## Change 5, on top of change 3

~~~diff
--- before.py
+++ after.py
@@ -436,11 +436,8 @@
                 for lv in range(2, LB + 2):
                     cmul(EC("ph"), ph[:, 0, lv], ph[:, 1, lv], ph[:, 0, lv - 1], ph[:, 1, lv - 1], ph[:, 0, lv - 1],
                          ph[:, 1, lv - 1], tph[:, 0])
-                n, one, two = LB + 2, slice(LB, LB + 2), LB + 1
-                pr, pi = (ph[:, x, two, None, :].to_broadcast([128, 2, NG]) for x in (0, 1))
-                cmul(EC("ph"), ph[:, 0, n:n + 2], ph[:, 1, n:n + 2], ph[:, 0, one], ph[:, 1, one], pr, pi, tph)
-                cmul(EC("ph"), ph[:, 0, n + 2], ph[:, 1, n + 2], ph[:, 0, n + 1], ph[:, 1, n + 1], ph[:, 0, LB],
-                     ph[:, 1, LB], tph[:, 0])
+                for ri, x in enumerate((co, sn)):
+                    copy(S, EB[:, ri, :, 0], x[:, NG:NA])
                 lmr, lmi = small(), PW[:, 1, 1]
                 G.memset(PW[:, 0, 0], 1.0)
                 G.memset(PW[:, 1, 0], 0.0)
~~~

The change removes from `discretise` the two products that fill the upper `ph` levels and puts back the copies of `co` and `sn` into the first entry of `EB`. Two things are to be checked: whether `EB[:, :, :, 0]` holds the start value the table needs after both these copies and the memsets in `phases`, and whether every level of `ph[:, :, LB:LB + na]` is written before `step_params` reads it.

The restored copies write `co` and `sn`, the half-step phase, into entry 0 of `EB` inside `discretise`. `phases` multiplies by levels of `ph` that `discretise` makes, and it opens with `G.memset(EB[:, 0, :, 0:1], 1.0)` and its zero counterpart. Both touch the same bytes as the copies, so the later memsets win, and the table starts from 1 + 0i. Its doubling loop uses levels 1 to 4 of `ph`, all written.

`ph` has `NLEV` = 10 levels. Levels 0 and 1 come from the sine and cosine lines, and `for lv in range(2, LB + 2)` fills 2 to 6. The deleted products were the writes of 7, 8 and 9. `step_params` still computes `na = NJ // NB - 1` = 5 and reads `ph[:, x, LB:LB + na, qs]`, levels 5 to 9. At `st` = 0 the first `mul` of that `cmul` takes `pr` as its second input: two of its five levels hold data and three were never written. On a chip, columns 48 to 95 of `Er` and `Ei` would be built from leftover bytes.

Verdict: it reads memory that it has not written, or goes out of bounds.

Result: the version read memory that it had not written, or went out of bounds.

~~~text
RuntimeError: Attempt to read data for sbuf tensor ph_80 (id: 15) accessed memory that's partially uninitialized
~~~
○ ○ ○
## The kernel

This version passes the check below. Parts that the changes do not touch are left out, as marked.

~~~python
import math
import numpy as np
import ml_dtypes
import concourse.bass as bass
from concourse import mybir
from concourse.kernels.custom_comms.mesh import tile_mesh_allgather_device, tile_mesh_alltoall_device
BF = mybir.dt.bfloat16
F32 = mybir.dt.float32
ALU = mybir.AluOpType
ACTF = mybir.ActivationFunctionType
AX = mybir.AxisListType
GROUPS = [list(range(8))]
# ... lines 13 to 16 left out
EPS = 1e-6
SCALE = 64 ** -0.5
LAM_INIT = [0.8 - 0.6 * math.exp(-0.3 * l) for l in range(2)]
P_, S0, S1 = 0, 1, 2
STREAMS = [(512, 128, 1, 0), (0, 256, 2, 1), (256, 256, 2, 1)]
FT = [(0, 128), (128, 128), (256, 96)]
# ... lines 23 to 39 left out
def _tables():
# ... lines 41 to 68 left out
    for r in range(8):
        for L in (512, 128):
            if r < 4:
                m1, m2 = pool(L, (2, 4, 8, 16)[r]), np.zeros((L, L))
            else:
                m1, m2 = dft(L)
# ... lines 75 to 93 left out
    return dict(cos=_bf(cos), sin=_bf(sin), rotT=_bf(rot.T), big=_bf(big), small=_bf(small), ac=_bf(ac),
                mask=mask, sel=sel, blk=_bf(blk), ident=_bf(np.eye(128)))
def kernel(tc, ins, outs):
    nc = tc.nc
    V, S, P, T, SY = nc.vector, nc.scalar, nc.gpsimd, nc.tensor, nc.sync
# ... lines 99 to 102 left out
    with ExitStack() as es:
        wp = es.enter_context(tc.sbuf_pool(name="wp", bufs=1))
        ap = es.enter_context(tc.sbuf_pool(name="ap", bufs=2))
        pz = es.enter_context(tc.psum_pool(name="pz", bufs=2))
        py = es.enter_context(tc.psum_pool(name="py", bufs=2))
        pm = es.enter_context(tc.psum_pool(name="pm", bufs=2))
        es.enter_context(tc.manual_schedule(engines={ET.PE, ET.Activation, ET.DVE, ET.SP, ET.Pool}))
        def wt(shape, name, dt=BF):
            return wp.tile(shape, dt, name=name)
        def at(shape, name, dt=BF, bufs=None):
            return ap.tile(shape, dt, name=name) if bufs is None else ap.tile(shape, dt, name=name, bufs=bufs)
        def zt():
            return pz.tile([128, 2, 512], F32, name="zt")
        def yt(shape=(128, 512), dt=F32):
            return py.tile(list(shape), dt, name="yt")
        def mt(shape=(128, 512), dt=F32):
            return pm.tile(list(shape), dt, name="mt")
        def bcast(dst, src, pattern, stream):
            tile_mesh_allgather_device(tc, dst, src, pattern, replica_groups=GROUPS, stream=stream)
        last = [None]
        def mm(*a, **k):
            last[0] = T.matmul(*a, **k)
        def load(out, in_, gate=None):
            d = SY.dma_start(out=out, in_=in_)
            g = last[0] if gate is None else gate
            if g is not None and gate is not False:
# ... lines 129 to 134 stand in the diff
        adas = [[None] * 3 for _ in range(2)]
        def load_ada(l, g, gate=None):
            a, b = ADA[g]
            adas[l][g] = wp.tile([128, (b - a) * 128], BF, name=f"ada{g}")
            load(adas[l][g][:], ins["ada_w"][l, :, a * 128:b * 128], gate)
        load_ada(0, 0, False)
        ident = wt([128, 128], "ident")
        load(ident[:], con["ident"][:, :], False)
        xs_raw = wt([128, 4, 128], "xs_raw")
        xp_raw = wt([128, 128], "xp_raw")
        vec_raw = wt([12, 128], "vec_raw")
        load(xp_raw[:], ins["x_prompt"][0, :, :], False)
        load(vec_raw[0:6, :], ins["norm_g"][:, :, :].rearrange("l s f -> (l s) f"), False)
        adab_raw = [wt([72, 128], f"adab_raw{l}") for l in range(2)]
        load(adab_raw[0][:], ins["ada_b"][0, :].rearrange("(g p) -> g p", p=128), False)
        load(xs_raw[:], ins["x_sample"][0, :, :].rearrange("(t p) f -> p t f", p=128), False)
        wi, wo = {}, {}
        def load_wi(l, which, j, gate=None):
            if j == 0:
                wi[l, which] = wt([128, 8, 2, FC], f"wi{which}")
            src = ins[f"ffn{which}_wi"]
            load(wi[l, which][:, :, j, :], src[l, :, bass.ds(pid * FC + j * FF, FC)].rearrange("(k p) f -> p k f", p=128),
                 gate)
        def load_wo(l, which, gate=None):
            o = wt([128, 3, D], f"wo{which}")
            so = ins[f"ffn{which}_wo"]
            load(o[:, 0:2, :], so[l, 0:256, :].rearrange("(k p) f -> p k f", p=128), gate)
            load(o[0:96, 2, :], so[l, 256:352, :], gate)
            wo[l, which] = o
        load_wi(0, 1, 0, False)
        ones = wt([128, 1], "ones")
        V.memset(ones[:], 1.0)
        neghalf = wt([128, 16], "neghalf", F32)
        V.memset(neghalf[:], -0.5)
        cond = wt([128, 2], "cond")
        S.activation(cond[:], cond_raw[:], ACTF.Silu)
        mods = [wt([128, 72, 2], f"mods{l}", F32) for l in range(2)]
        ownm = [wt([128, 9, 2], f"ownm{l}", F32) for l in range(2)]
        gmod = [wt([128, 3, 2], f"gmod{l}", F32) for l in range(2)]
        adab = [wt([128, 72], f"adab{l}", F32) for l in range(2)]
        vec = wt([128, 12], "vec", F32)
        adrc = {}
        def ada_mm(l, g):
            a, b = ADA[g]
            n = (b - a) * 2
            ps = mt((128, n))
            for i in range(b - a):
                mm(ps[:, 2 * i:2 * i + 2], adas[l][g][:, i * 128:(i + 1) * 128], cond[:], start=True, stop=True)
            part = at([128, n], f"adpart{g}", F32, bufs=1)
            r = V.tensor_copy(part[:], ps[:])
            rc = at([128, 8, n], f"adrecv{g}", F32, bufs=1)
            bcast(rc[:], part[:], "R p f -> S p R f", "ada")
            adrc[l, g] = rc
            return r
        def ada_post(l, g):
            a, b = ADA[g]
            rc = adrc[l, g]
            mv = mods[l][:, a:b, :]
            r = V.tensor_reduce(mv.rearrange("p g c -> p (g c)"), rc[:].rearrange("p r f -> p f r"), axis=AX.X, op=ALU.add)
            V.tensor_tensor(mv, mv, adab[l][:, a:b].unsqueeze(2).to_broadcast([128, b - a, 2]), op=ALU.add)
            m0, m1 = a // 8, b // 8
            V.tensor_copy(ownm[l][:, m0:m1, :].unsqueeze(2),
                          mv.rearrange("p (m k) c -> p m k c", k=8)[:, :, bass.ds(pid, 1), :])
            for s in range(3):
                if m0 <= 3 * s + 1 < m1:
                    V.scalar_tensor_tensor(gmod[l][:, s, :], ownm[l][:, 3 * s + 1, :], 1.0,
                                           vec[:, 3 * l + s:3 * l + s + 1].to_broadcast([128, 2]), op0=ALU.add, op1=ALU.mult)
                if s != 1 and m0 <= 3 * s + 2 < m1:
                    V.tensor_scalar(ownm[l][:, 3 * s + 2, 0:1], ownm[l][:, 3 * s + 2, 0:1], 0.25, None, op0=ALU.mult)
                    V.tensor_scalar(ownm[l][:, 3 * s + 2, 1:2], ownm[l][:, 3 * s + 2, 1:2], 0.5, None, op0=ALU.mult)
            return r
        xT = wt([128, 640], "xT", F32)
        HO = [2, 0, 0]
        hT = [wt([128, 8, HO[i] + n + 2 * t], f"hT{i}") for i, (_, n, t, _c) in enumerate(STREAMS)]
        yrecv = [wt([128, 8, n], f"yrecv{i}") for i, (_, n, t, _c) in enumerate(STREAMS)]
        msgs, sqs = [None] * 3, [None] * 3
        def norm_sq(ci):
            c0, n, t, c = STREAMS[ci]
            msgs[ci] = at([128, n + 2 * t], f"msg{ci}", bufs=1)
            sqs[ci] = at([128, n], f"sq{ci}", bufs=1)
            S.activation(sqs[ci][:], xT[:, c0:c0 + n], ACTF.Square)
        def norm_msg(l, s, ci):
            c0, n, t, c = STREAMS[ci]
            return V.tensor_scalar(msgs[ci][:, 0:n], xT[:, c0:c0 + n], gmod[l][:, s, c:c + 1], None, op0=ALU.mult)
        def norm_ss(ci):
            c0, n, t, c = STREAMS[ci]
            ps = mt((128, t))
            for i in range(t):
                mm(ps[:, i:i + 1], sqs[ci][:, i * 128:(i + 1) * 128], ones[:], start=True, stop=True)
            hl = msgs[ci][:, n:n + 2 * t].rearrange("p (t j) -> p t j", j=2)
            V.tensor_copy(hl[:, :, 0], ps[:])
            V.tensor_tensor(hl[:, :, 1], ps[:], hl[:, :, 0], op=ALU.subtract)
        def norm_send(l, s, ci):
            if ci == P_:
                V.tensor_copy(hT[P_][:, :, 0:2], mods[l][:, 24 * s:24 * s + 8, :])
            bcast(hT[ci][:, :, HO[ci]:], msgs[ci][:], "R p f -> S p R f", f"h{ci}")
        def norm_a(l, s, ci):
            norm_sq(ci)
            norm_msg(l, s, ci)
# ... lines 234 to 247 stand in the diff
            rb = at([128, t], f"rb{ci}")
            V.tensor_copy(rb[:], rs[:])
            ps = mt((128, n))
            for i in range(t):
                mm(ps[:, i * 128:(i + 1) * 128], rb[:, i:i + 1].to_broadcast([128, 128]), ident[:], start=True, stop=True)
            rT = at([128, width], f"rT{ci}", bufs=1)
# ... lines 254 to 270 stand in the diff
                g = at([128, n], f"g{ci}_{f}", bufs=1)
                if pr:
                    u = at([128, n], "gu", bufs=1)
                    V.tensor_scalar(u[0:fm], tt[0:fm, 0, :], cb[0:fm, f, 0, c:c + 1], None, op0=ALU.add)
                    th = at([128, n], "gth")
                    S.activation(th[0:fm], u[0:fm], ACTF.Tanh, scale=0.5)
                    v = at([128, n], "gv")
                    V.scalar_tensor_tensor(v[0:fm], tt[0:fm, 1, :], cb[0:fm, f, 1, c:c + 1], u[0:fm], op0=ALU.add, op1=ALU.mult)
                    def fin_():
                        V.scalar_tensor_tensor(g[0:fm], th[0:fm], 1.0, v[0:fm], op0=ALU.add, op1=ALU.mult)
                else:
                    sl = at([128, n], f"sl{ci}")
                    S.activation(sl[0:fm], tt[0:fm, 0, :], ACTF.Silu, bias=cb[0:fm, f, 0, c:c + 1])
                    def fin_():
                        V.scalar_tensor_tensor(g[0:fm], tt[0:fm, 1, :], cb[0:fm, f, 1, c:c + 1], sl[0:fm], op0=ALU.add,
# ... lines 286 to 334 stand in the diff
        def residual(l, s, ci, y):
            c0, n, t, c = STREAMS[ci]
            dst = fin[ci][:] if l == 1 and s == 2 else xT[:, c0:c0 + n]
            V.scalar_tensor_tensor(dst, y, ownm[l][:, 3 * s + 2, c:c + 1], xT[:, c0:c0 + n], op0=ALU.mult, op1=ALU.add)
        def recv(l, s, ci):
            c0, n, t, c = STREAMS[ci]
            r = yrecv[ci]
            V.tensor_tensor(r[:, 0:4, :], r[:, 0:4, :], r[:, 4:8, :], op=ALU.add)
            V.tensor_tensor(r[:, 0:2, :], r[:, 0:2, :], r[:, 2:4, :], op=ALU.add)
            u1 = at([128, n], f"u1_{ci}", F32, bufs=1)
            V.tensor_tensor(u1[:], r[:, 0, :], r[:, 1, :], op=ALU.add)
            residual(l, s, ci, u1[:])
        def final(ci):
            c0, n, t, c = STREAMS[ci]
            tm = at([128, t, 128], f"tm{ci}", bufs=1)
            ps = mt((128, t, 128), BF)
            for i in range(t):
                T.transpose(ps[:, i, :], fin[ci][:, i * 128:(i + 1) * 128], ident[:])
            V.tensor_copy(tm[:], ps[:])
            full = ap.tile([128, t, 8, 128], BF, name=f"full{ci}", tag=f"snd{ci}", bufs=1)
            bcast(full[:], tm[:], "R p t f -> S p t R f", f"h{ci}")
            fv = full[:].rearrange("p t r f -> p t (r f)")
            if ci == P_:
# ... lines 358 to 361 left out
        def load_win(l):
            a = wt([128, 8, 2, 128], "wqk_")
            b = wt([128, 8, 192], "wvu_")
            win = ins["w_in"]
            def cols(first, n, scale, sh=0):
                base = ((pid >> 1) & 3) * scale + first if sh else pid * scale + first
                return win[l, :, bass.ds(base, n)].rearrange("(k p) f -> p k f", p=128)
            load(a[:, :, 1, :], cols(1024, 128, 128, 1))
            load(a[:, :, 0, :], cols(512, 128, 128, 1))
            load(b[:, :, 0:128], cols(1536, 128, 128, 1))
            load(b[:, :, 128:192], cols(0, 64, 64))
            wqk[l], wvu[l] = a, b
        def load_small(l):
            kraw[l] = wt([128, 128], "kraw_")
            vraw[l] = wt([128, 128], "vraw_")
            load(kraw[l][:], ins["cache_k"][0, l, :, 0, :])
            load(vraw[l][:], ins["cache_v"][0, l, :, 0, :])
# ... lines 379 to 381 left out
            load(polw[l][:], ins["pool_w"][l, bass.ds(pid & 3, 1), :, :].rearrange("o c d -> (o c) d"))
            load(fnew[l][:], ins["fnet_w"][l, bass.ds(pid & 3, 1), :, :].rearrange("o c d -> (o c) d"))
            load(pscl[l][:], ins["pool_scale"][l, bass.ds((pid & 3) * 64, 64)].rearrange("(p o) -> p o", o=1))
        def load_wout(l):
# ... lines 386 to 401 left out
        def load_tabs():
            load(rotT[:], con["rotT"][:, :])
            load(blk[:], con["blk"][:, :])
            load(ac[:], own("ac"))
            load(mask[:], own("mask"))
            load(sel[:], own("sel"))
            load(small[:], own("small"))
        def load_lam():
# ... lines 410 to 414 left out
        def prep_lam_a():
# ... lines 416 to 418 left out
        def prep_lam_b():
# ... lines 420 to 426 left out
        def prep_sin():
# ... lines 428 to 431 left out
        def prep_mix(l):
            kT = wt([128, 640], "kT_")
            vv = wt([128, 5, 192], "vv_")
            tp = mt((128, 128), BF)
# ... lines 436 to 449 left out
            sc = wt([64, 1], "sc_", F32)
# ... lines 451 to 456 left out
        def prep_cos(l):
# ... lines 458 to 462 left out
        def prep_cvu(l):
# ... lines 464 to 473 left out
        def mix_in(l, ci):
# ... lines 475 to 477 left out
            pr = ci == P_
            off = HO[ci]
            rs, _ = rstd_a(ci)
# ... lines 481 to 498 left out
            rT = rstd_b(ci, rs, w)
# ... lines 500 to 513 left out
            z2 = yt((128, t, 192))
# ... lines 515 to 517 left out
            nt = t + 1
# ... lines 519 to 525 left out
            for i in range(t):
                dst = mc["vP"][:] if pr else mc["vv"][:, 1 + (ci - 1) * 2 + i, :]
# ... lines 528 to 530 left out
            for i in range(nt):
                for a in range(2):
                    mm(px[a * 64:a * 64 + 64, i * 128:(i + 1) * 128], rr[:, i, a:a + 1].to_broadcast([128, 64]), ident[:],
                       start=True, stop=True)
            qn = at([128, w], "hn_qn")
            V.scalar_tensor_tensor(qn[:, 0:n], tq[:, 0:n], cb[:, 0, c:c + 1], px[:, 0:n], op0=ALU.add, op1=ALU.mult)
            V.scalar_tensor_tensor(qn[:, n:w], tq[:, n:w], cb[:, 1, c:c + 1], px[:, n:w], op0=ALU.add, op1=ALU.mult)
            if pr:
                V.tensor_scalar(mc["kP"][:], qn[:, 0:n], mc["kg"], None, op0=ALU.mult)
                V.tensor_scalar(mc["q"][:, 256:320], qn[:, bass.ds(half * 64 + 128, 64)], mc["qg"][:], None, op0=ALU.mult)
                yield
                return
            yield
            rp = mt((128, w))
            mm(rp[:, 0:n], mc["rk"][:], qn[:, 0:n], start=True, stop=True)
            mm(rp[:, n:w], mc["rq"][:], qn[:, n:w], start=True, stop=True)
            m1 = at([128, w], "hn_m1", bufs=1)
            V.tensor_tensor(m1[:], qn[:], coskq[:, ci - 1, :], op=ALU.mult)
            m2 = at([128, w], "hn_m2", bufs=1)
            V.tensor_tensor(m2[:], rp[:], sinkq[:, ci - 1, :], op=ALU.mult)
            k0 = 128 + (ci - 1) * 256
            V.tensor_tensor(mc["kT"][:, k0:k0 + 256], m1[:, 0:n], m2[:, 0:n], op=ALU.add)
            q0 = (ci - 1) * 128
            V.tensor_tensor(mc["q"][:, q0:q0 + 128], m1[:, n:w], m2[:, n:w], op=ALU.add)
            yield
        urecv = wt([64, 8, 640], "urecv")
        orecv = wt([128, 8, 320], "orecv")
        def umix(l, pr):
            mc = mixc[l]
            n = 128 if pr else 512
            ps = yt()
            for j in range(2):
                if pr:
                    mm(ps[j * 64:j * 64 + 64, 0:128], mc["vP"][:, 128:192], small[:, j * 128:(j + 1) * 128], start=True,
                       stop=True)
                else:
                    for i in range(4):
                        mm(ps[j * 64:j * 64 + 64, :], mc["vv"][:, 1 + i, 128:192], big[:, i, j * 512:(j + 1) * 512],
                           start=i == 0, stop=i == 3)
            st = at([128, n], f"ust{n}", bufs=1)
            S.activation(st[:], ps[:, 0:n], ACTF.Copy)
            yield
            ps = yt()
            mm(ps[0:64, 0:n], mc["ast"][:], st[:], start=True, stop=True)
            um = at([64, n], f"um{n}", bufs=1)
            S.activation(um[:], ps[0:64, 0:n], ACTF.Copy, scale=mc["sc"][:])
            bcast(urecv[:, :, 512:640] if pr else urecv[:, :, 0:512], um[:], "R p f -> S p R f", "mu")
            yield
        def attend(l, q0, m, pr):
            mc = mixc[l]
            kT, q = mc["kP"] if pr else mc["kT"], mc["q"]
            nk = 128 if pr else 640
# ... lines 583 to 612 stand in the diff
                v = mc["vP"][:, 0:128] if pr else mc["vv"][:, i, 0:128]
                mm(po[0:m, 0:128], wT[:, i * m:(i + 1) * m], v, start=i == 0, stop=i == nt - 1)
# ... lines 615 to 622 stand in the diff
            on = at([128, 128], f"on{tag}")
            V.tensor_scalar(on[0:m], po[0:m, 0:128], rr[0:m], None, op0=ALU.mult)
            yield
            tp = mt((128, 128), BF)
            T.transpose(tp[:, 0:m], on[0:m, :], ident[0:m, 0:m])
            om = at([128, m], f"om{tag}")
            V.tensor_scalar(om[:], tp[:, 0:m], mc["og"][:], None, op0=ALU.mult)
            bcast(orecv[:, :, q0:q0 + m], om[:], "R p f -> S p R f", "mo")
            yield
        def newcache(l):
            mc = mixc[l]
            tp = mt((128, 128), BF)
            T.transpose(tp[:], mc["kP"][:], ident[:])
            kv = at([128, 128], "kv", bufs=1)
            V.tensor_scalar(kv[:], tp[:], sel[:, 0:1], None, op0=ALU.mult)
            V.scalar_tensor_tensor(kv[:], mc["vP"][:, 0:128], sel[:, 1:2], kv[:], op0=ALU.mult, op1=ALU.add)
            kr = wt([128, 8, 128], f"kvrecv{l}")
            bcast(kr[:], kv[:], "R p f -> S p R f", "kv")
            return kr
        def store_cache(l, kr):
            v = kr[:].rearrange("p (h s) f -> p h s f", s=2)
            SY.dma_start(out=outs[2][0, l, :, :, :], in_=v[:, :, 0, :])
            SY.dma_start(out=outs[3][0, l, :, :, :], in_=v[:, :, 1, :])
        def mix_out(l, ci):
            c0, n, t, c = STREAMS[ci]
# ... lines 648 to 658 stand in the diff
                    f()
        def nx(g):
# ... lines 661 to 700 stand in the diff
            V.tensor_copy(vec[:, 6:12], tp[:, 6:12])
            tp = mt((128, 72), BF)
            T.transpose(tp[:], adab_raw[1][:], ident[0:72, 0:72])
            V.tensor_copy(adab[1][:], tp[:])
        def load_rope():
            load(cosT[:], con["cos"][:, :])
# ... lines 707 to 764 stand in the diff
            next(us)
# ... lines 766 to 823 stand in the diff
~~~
○ ○ ○
§ HOW TO COMPLETE THIS TASK
Precisely the lines between those holding "## Change 5, on top of change 3" and "The restored copies", inclusive, are to be reproduced from the listing above, with nothing added.

§ TASK ANSWER
## Change 5, on top of change 3

~~~diff
--- before.py
+++ after.py
@@ -436,11 +436,8 @@
                 for lv in range(2, LB + 2):
                     cmul(EC("ph"), ph[:, 0, lv], ph[:, 1, lv], ph[:, 0, lv - 1], ph[:, 1, lv - 1], ph[:, 0, lv - 1],
                          ph[:, 1, lv - 1], tph[:, 0])
-                n, one, two = LB + 2, slice(LB, LB + 2), LB + 1
-                pr, pi = (ph[:, x, two, None, :].to_broadcast([128, 2, NG]) for x in (0, 1))
-                cmul(EC("ph"), ph[:, 0, n:n + 2], ph[:, 1, n:n + 2], ph[:, 0, one], ph[:, 1, one], pr, pi, tph)
-                cmul(EC("ph"), ph[:, 0, n + 2], ph[:, 1, n + 2], ph[:, 0, n + 1], ph[:, 1, n + 1], ph[:, 0, LB],
-                     ph[:, 1, LB], tph[:, 0])
+                for ri, x in enumerate((co, sn)):
+                    copy(S, EB[:, ri, :, 0], x[:, NG:NA])
                 lmr, lmi = small(), PW[:, 1, 1]
                 G.memset(PW[:, 0, 0], 1.0)
                 G.memset(PW[:, 1, 0], 0.0)
~~~

The change removes from `discretise` the two products that fill the upper `ph` levels and puts back the copies of `co` and `sn` into the first entry of `EB`. Two things are to be checked: whether `EB[:, :, :, 0]` holds the start value the table needs after both these copies and the memsets in `phases`, and whether every level of `ph[:, :, LB:LB + na]` is written before `step_params` reads it.

The restored copies write `co` and `sn`, the half-step phase, into entry 0 of `EB` inside `discretise`. `phases` multiplies by levels of `ph` that `discretise` makes, and it opens with `G.memset(EB[:, 0, :, 0:1], 1.0)` and its zero counterpart. Both touch the same bytes as the copies, so the later memsets win, and the table starts from 1 + 0i. Its doubling loop uses levels 1 to 4 of `ph`, all written.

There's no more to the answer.